Given records: Begin

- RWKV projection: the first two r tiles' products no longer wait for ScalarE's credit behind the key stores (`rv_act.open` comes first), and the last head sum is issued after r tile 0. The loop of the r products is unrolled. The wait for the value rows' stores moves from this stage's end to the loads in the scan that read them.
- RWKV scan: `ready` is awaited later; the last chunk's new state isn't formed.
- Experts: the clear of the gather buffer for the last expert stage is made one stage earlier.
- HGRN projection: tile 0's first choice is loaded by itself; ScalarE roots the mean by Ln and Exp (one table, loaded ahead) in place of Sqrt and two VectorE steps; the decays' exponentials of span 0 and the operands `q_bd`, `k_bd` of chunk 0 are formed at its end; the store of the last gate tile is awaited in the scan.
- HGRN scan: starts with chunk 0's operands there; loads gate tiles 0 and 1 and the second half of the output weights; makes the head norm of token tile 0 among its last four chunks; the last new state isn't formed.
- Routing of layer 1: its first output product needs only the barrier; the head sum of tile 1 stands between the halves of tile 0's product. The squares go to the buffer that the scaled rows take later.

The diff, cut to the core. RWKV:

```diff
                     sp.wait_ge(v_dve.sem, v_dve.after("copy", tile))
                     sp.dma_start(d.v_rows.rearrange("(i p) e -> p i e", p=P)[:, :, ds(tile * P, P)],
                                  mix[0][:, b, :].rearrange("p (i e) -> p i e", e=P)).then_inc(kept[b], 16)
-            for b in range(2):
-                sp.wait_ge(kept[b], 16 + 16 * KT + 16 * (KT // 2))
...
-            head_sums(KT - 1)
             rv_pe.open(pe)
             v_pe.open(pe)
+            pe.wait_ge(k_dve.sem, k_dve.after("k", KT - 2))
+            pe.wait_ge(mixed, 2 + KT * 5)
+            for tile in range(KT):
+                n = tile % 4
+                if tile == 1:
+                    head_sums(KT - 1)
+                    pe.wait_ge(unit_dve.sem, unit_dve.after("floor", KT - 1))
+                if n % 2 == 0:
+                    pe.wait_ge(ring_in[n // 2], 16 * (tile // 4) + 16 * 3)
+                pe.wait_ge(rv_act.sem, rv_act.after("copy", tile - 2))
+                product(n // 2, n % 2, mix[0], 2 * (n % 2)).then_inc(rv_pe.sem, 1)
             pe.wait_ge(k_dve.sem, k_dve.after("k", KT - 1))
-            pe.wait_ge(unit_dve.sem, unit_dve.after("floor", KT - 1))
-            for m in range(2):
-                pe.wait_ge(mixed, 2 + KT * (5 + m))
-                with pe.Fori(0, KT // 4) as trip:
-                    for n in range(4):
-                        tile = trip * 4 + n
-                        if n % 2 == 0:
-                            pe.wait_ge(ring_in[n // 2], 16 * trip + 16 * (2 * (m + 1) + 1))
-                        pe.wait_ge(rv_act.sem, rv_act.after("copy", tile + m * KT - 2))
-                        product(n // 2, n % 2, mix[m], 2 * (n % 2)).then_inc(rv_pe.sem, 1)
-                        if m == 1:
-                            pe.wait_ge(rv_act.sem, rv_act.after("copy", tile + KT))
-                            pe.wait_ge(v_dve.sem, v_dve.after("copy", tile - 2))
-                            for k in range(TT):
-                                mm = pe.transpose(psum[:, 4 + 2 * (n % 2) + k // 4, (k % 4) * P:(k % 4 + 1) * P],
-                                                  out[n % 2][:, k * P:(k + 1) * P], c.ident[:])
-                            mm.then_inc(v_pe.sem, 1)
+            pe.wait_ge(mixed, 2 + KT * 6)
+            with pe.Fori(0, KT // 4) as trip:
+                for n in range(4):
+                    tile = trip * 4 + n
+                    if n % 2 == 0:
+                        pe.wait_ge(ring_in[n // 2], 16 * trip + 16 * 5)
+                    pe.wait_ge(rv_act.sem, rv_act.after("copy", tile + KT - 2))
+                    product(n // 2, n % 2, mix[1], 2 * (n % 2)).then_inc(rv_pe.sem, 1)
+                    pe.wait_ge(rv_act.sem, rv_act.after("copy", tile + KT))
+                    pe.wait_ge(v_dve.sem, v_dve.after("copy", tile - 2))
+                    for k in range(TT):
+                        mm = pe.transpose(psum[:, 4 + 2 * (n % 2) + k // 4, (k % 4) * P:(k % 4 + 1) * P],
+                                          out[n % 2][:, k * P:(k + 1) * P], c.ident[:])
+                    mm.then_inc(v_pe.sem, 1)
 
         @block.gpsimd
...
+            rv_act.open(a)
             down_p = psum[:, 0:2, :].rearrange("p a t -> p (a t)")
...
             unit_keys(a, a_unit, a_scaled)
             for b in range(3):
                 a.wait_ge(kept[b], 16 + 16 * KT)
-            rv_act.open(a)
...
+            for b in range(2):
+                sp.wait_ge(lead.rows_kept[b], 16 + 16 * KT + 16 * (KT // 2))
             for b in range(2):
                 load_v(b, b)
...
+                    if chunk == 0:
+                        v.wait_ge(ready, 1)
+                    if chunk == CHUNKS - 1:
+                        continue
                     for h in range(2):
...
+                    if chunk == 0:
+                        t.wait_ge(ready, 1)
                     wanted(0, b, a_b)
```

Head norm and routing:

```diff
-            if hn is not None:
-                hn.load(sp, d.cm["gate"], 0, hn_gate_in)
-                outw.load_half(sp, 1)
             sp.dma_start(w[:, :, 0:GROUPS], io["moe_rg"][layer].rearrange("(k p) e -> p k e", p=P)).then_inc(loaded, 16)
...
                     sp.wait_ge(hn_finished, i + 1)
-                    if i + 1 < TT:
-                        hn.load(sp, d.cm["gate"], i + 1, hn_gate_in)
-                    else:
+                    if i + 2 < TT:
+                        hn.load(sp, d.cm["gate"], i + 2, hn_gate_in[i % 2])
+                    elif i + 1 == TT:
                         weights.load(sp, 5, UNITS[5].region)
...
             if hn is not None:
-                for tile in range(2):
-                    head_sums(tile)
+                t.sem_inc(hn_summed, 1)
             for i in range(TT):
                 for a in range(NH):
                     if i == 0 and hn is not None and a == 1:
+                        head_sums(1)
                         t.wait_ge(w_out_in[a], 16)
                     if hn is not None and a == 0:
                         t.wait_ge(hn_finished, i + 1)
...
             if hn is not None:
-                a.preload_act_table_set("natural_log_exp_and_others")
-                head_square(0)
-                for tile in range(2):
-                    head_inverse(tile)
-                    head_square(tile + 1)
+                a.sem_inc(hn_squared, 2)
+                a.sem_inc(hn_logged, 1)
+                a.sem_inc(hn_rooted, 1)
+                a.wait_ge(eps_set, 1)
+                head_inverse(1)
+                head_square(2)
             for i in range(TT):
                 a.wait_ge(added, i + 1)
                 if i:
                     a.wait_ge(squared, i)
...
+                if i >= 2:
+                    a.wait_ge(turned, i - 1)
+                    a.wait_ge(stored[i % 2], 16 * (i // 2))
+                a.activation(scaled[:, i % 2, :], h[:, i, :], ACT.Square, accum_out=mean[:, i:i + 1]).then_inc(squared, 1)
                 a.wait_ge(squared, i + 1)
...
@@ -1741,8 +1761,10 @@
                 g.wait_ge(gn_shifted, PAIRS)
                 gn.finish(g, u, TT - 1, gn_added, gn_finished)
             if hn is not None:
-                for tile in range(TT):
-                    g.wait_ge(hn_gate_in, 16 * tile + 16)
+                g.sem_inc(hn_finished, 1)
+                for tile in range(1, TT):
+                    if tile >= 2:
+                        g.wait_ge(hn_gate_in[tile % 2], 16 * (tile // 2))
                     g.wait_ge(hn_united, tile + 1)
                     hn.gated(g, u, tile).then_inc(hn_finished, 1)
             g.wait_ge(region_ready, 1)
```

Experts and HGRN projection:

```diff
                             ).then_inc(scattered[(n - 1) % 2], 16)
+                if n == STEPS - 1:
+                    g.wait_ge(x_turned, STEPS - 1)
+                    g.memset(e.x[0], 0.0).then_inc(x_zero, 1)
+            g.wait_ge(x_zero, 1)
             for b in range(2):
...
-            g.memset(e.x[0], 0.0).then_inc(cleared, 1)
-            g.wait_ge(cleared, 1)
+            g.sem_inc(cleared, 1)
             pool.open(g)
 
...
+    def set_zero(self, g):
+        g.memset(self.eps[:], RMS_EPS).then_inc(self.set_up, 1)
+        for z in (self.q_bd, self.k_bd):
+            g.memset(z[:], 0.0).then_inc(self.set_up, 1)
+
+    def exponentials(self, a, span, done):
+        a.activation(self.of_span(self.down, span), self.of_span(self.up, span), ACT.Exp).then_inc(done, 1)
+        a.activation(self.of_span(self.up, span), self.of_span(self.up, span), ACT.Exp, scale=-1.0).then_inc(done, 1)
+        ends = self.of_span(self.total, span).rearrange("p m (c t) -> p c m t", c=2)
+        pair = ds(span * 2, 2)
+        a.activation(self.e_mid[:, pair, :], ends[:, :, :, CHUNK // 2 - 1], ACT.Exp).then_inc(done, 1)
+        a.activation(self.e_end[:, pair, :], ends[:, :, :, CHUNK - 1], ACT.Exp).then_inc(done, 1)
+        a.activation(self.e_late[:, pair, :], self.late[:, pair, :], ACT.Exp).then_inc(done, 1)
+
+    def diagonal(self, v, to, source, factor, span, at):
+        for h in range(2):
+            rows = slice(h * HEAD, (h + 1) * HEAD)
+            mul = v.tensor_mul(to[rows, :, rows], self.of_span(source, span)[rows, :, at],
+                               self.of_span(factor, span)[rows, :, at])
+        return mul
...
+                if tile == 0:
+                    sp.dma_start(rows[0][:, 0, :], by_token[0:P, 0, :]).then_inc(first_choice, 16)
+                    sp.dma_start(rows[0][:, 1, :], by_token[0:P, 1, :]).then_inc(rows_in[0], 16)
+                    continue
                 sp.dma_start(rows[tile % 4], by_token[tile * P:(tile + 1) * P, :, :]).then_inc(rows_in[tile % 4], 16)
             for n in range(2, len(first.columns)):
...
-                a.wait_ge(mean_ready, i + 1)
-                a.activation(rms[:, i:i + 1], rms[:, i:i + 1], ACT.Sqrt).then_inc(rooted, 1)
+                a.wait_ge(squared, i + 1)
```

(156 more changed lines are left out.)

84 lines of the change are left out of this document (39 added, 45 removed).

Given records: End

Work to be completed → From the records above, print only the lines between the one holding "- HGRN projection: tile" and the one holding "The diff, cut", inclusive, exactly as they stand.

Response box →
- HGRN projection: tile 0's first choice is loaded by itself; ScalarE roots the mean by Ln and Exp (one table, loaded ahead) in place of Sqrt and two VectorE steps; the decays' exponentials of span 0 and the operands `q_bd`, `k_bd` of chunk 0 are formed at its end; the store of the last gate tile is awaited in the scan.
- HGRN scan: starts with chunk 0's operands there; loads gate tiles 0 and 1 and the second half of the output weights; makes the head norm of token tile 0 among its last four chunks; the last new state isn't formed.
- Routing of layer 1: its first output product needs only the barrier; the head sum of tile 1 stands between the halves of tile 0's product. The squares go to the buffer that the scaled rows take later.

The diff, cut to the core. RWKV:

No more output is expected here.